**Saved entries:**
◇ ◇ ◇ ◇

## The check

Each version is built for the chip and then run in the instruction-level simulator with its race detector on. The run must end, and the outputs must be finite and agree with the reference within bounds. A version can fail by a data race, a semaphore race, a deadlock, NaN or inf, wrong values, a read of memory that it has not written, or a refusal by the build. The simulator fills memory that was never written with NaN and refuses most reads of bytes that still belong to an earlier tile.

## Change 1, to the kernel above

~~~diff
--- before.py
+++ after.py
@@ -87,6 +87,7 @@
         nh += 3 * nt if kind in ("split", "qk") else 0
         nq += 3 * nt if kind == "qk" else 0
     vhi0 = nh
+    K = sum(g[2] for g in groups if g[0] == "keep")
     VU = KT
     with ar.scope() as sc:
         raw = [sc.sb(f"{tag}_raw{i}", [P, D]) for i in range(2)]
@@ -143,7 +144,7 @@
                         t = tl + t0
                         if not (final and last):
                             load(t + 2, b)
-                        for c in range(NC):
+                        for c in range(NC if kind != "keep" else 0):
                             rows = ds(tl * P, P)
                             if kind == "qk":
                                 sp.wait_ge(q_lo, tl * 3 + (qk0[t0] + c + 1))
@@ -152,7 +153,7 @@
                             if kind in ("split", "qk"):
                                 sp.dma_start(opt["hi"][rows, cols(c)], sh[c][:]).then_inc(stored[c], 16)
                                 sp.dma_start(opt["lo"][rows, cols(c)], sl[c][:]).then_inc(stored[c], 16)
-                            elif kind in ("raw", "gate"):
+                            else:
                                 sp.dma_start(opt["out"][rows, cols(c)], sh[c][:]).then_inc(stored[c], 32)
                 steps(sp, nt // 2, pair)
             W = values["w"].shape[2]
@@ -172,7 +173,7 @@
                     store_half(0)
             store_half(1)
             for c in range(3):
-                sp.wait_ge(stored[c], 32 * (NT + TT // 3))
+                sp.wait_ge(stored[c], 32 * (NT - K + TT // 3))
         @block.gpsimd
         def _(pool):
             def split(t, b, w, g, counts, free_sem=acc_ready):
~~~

◇ ◇ ◇ ◇

**TRY IT:** Retype, exactly as shown, the lines from the one with "t = tl + t0" through the end of the records.

**ANSWER TO THE PROBLEM:**
                         t = tl + t0
                         if not (final and last):
                             load(t + 2, b)
-                        for c in range(NC):
+                        for c in range(NC if kind != "keep" else 0):
                             rows = ds(tl * P, P)
                             if kind == "qk":
                                 sp.wait_ge(q_lo, tl * 3 + (qk0[t0] + c + 1))
@@ -152,7 +153,7 @@
                             if kind in ("split", "qk"):
                                 sp.dma_start(opt["hi"][rows, cols(c)], sh[c][:]).then_inc(stored[c], 16)
                                 sp.dma_start(opt["lo"][rows, cols(c)], sl[c][:]).then_inc(stored[c], 16)
-                            elif kind in ("raw", "gate"):
+                            else:
                                 sp.dma_start(opt["out"][rows, cols(c)], sh[c][:]).then_inc(stored[c], 32)
                 steps(sp, nt // 2, pair)
             W = values["w"].shape[2]
@@ -172,7 +173,7 @@
                     store_half(0)
             store_half(1)
             for c in range(3):
-                sp.wait_ge(stored[c], 32 * (NT + TT // 3))
+                sp.wait_ge(stored[c], 32 * (NT - K + TT // 3))
         @block.gpsimd
         def _(pool):
             def split(t, b, w, g, counts, free_sem=acc_ready):
~~~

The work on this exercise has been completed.